§ **INSTRUCTIONS TO FOLLOW**: In the records below, find the line that contains "11. First writes." and the line that contains "14. Weighing: no". Set down exactly those lines and every line between them, and nothing more.

§ **EXTRACTED INFORMATION**:
- Opening Delimiter -

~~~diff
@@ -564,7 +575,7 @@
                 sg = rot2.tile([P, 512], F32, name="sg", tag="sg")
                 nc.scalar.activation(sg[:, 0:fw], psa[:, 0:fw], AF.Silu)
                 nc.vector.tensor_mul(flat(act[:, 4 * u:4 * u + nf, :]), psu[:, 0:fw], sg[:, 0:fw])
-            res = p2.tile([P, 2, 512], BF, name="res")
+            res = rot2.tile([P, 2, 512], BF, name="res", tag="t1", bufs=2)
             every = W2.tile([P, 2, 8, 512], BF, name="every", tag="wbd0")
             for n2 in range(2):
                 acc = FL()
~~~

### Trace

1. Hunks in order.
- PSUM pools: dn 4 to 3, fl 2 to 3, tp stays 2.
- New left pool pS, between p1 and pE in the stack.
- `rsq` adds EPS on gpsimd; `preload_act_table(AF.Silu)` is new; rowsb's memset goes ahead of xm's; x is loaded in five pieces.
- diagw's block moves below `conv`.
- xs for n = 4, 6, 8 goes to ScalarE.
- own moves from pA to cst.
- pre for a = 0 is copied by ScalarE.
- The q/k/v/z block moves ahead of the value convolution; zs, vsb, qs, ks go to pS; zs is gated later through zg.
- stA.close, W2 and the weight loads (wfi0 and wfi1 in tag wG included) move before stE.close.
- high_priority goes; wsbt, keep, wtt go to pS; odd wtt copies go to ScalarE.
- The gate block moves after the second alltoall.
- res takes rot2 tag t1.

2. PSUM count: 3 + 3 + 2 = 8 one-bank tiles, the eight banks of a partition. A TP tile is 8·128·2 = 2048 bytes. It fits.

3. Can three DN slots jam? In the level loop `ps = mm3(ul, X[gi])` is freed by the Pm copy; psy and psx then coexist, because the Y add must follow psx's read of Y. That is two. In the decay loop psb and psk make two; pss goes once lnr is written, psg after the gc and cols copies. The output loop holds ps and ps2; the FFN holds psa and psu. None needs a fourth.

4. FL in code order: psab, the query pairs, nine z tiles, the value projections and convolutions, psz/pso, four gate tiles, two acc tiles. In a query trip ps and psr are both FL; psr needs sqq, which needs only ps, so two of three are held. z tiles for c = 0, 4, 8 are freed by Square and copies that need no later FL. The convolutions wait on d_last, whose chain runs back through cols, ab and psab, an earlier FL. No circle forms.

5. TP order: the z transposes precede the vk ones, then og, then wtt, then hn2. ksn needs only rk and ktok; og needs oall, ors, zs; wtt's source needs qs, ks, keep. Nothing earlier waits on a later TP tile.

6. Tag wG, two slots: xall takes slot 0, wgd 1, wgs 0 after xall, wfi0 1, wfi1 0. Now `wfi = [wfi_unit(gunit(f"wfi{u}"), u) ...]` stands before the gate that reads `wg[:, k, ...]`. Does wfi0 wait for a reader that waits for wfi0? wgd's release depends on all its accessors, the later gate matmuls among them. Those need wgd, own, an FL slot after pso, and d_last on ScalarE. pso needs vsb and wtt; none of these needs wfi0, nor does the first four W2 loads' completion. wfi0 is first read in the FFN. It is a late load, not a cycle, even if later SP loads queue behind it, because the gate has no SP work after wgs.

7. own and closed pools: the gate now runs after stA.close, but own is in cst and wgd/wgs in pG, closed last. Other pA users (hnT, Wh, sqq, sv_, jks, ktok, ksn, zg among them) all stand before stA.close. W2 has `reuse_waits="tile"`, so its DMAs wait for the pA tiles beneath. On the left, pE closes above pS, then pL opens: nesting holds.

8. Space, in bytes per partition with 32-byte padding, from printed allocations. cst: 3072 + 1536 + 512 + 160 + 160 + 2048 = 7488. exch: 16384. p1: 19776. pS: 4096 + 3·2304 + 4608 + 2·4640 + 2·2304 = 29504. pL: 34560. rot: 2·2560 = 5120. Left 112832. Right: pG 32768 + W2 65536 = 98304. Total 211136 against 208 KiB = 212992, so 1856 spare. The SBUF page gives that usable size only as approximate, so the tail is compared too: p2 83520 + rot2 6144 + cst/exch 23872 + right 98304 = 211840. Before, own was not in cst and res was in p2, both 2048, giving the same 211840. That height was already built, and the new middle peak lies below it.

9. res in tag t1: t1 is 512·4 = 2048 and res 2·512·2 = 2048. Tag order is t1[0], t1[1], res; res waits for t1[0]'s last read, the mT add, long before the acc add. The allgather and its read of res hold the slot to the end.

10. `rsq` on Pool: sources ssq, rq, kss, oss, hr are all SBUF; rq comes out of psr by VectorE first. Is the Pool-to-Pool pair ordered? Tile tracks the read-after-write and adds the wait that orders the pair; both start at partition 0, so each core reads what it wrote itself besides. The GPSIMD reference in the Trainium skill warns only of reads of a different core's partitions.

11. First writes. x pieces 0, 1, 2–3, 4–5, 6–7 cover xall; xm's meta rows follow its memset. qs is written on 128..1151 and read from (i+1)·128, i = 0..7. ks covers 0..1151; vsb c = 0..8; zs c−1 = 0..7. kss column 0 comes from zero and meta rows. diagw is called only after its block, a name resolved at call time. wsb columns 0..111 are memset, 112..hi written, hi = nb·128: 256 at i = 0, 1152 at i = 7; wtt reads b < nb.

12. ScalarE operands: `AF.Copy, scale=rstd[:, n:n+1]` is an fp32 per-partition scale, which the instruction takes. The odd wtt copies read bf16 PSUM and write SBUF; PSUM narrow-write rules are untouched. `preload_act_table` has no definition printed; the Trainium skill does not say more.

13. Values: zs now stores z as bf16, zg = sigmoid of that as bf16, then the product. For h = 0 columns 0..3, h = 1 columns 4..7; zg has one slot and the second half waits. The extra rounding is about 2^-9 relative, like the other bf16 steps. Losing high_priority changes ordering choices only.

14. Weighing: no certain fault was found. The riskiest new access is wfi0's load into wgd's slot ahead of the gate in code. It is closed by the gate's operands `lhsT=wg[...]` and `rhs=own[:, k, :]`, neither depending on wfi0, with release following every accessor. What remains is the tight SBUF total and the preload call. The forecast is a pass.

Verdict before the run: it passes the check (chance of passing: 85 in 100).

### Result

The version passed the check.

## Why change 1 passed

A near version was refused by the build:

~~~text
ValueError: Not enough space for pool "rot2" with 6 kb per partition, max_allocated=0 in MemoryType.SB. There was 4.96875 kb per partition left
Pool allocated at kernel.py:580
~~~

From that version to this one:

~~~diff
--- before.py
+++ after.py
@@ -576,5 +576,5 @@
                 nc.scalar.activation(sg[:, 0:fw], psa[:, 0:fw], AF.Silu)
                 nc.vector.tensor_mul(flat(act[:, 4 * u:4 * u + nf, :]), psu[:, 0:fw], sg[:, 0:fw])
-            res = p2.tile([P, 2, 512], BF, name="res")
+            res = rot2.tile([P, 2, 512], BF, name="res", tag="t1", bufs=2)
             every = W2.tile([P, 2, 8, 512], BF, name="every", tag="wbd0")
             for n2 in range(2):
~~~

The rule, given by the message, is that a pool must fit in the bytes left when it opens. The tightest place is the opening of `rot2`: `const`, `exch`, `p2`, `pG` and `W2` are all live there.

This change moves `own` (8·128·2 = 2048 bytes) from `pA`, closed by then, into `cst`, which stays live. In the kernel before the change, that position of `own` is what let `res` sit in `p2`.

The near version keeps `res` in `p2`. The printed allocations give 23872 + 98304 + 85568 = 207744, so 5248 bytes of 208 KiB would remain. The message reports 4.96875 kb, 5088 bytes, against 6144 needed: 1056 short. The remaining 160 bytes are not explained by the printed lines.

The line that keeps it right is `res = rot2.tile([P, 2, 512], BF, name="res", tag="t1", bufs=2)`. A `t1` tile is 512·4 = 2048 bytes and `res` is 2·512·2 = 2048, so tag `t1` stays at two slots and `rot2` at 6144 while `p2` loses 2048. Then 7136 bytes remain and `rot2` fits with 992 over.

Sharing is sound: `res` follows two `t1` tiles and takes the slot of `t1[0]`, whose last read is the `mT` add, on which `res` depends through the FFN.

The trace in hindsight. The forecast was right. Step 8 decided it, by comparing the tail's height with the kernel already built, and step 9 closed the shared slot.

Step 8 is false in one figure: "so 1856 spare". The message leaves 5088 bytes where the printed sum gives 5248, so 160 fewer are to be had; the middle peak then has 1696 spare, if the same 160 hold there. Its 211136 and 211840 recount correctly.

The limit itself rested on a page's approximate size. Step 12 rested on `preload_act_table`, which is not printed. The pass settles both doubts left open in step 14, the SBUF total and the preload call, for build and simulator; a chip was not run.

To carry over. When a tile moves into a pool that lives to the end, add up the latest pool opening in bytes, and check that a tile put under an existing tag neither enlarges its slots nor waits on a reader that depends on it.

- Closing Delimiter -

§ **RESULT**:
11. First writes. x pieces 0, 1, 2–3, 4–5, 6–7 cover xall; xm's meta rows follow its memset. qs is written on 128..1151 and read from (i+1)·128, i = 0..7. ks covers 0..1151; vsb c = 0..8; zs c−1 = 0..7. kss column 0 comes from zero and meta rows. diagw is called only after its block, a name resolved at call time. wsb columns 0..111 are memset, 112..hi written, hi = nb·128: 256 at i = 0, 1152 at i = 7; wtt reads b < nb.

12. ScalarE operands: `AF.Copy, scale=rstd[:, n:n+1]` is an fp32 per-partition scale, which the instruction takes. The odd wtt copies read bf16 PSUM and write SBUF; PSUM narrow-write rules are untouched. `preload_act_table` has no definition printed; the Trainium skill does not say more.

13. Values: zs now stores z as bf16, zg = sigmoid of that as bf16, then the product. For h = 0 columns 0..3, h = 1 columns 4..7; zg has one slot and the second half waits. The extra rounding is about 2^-9 relative, like the other bf16 steps. Losing high_priority changes ordering choices only.

14. Weighing: no certain fault was found. The riskiest new access is wfi0's load into wgd's slot ahead of the gate in code. It is closed by the gate's operands `lhsT=wg[...]` and `rhs=own[:, k, :]`, neither depending on wfi0, with release following every accessor. What remains is the tight SBUF total and the preload call. The forecast is a pass.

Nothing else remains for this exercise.